[Data excerpts]

*** Begin section ***

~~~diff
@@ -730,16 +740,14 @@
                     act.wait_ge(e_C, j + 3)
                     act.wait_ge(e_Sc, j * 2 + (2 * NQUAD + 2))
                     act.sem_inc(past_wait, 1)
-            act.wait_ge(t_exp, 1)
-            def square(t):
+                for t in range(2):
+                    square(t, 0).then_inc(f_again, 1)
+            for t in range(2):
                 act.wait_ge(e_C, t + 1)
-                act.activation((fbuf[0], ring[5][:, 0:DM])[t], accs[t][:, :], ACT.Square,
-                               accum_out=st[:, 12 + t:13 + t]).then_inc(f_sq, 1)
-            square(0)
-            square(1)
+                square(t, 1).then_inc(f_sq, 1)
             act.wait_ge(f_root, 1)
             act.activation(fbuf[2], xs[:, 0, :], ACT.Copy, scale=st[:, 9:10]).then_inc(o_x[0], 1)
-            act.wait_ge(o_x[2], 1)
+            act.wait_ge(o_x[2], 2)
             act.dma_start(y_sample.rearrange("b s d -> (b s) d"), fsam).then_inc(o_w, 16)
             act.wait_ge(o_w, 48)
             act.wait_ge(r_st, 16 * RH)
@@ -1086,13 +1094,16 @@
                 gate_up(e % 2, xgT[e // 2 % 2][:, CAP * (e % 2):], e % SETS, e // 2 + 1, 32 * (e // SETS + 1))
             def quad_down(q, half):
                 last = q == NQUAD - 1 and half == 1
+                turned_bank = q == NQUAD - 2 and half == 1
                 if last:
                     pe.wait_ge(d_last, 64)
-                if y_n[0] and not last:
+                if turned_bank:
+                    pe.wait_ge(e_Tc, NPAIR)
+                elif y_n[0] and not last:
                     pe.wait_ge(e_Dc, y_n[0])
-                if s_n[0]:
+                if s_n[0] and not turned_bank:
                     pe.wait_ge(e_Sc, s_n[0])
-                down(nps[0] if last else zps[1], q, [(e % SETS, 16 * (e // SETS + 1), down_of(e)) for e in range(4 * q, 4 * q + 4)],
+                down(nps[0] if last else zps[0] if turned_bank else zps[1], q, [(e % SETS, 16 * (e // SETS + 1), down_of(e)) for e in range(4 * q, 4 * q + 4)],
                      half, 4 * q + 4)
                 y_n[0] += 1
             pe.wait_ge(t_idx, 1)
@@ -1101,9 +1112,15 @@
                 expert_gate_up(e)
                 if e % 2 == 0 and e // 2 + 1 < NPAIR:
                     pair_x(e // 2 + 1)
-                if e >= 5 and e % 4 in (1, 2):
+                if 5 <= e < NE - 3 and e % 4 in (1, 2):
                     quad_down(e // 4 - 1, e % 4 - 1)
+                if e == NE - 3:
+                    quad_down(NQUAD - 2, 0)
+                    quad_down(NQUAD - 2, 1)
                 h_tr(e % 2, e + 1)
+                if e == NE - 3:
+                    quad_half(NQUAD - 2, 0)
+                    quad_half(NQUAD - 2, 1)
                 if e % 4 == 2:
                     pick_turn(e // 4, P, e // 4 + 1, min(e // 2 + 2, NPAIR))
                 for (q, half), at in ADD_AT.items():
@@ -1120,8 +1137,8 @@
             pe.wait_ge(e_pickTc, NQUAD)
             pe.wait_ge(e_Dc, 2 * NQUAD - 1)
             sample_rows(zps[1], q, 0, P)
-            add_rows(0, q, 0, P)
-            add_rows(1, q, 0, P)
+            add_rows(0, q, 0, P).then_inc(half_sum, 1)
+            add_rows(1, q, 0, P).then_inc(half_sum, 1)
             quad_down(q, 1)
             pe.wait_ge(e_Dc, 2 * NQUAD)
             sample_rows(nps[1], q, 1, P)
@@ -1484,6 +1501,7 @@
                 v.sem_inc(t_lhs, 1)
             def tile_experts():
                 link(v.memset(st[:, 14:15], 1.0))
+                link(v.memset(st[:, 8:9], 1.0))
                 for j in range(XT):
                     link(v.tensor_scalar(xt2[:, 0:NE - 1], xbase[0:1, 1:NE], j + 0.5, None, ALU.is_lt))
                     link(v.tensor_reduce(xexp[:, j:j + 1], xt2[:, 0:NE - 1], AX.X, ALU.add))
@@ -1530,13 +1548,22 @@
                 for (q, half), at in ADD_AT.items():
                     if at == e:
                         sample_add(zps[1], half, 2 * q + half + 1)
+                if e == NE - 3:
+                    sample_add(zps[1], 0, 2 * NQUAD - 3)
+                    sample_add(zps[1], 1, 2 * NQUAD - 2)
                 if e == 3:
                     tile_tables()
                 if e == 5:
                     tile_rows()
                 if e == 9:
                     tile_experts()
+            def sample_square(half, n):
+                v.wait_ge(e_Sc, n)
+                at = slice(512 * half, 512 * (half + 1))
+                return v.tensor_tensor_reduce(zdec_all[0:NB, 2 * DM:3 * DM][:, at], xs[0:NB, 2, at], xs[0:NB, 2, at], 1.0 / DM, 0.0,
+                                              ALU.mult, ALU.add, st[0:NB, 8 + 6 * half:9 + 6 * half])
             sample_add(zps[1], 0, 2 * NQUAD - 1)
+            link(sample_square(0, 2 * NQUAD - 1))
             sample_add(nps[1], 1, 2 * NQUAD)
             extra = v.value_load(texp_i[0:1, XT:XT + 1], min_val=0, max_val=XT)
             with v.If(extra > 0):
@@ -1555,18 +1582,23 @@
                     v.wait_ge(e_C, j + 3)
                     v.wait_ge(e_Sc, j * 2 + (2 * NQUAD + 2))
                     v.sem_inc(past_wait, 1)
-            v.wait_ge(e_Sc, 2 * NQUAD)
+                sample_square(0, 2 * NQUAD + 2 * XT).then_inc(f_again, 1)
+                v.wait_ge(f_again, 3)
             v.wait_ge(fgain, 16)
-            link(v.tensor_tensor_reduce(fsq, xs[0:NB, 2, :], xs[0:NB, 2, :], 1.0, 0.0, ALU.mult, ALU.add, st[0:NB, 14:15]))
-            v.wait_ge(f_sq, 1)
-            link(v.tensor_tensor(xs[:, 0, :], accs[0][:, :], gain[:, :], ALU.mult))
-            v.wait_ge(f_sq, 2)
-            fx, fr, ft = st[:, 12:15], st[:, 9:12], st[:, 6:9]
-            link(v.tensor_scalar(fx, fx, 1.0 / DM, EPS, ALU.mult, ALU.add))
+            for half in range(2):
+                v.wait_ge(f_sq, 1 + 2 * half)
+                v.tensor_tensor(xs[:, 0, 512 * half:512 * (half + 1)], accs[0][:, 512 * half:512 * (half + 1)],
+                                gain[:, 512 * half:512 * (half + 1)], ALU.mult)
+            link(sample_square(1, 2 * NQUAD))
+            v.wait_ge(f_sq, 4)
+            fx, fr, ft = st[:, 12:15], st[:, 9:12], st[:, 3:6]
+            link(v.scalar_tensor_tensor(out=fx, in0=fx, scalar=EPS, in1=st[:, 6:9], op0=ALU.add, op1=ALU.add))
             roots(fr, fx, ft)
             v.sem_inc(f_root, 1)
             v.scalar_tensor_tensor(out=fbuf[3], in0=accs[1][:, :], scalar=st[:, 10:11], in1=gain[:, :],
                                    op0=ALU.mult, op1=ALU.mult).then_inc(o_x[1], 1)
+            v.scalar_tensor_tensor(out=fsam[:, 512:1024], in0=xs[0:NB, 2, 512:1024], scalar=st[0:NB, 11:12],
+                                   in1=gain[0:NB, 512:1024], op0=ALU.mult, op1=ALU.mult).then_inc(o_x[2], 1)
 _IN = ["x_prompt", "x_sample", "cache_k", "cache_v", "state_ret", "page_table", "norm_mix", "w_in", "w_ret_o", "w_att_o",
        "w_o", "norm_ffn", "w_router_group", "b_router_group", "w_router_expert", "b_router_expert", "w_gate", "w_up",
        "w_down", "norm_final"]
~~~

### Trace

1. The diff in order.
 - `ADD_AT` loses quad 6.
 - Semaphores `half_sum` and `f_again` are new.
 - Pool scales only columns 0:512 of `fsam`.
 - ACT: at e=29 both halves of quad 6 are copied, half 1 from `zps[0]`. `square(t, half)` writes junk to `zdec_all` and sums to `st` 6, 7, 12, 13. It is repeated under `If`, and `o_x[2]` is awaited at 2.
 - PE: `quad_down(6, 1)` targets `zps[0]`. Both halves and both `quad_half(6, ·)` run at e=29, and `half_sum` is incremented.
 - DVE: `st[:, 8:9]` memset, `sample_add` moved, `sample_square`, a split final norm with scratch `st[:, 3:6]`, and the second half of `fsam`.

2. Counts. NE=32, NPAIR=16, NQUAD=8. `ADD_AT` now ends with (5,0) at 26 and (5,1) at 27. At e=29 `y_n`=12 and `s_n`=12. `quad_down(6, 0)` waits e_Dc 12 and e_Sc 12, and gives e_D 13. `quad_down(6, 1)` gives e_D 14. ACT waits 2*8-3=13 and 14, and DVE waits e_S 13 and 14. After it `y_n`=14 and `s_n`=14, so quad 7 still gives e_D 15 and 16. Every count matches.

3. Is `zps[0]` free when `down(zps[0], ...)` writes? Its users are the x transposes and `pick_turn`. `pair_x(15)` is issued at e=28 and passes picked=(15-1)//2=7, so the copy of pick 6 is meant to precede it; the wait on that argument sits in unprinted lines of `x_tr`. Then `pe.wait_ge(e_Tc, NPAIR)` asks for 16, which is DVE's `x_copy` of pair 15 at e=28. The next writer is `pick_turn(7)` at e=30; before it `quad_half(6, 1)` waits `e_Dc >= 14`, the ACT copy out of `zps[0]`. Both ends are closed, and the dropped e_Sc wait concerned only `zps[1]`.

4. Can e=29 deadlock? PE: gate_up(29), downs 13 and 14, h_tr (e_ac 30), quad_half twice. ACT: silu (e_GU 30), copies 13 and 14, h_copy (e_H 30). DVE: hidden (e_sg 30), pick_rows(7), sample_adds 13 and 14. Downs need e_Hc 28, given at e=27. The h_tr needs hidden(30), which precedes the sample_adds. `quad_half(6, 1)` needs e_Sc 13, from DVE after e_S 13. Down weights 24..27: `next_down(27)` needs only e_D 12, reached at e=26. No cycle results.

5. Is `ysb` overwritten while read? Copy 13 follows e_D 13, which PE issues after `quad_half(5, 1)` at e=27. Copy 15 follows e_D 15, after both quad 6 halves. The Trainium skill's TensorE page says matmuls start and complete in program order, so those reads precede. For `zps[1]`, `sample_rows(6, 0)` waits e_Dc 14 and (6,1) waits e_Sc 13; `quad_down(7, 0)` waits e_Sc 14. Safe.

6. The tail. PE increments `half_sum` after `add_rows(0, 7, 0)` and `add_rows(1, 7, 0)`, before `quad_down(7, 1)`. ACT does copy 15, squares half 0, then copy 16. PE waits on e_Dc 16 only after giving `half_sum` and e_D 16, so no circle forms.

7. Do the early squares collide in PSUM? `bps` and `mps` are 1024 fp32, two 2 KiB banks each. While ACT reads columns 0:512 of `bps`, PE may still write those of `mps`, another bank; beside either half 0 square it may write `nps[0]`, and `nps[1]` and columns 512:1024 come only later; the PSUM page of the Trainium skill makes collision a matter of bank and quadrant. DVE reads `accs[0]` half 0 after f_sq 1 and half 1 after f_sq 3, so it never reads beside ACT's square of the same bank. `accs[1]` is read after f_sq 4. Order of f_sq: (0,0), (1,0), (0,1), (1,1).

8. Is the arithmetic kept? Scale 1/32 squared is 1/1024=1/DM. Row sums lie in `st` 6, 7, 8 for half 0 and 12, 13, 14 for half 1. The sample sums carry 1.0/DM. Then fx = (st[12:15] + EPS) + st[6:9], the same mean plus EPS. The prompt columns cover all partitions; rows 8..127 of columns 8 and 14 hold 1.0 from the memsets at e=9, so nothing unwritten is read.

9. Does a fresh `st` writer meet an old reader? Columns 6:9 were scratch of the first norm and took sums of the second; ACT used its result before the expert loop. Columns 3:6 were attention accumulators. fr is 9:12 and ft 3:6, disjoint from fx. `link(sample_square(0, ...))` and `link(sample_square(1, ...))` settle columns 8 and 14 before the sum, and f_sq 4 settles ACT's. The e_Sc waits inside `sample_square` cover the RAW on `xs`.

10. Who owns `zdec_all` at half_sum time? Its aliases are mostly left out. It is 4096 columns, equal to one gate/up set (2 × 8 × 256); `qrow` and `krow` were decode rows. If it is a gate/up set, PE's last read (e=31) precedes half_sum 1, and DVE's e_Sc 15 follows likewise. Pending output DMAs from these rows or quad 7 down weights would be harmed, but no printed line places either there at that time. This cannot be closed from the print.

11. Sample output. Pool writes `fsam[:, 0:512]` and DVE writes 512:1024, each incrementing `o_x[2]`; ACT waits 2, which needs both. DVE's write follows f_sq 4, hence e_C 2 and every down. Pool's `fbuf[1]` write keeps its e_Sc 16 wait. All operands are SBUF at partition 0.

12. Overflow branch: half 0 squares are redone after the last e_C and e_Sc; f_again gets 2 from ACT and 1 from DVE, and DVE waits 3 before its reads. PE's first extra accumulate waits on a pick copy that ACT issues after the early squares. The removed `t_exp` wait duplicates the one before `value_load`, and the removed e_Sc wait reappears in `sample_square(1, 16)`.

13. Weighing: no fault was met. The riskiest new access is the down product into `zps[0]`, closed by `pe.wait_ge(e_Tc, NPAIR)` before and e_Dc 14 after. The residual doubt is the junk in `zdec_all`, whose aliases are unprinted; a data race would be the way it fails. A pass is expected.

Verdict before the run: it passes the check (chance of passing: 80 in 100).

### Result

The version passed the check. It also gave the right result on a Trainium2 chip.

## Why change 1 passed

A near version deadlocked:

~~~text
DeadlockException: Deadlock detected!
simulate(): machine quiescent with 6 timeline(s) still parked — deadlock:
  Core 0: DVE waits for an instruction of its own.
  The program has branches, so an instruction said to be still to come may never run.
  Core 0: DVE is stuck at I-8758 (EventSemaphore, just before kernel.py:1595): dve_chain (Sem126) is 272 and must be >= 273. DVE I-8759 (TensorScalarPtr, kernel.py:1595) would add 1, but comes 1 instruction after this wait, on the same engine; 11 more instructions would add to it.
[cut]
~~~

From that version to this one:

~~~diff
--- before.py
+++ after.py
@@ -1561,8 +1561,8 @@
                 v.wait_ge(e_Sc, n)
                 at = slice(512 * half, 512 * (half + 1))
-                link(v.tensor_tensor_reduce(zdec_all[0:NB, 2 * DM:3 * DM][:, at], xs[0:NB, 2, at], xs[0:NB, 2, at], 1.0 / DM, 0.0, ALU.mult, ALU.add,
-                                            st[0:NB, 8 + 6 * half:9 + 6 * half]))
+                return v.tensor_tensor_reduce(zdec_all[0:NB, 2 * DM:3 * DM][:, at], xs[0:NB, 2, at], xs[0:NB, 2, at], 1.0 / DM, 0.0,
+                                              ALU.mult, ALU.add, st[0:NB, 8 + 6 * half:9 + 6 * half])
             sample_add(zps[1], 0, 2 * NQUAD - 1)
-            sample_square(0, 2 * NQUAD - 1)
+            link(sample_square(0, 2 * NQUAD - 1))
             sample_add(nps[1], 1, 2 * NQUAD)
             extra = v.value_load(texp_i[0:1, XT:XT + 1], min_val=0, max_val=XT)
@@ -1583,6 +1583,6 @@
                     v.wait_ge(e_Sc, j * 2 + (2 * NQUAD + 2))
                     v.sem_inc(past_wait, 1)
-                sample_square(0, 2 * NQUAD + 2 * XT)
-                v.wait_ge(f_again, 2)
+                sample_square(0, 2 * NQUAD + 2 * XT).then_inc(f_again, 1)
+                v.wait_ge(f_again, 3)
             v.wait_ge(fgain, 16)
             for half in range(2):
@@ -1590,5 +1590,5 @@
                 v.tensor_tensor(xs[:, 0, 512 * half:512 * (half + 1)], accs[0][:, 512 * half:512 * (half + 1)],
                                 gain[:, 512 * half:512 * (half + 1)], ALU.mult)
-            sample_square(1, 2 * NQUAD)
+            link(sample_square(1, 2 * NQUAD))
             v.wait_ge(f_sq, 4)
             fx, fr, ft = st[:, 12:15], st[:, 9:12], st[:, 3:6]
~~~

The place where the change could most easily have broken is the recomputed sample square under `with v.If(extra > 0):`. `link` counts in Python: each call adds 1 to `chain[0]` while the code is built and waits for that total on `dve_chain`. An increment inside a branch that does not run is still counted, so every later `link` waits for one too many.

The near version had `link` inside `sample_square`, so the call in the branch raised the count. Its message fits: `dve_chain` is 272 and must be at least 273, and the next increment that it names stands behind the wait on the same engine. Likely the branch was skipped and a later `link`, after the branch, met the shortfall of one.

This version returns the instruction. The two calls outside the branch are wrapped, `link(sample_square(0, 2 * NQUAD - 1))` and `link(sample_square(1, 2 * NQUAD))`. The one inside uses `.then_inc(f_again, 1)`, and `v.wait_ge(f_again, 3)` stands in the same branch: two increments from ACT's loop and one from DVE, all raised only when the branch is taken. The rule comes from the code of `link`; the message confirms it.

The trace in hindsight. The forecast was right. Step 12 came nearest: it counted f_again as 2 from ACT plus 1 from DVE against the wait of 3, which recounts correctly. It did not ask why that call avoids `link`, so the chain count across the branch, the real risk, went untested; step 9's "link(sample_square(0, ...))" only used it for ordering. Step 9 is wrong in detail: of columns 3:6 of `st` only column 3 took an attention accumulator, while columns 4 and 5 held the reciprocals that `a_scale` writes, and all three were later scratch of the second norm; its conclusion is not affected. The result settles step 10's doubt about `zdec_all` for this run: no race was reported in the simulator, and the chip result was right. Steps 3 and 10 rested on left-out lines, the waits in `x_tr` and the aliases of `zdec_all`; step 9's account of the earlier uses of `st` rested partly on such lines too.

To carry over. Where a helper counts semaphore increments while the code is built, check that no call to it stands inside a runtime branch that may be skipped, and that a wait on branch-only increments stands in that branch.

*** End section ***

WORK ITEM: Report all lines in the records that include the string "needs".

WRITTEN RESPONSE:
4. Can e=29 deadlock? PE: gate_up(29), downs 13 and 14, h_tr (e_ac 30), quad_half twice. ACT: silu (e_GU 30), copies 13 and 14, h_copy (e_H 30). DVE: hidden (e_sg 30), pick_rows(7), sample_adds 13 and 14. Downs need e_Hc 28, given at e=27. The h_tr needs hidden(30), which precedes the sample_adds. `quad_half(6, 1)` needs e_Sc 13, from DVE after e_S 13. Down weights 24..27: `next_down(27)` needs only e_D 12, reached at e=26. No cycle results.
11. Sample output. Pool writes `fsam[:, 0:512]` and DVE writes 512:1024, each incrementing `o_x[2]`; ACT waits 2, which needs both. DVE's write follows f_sq 4, hence e_C 2 and every down. Pool's `fbuf[1]` write keeps its e_Sc 16 wait. All operands are SBUF at partition 0.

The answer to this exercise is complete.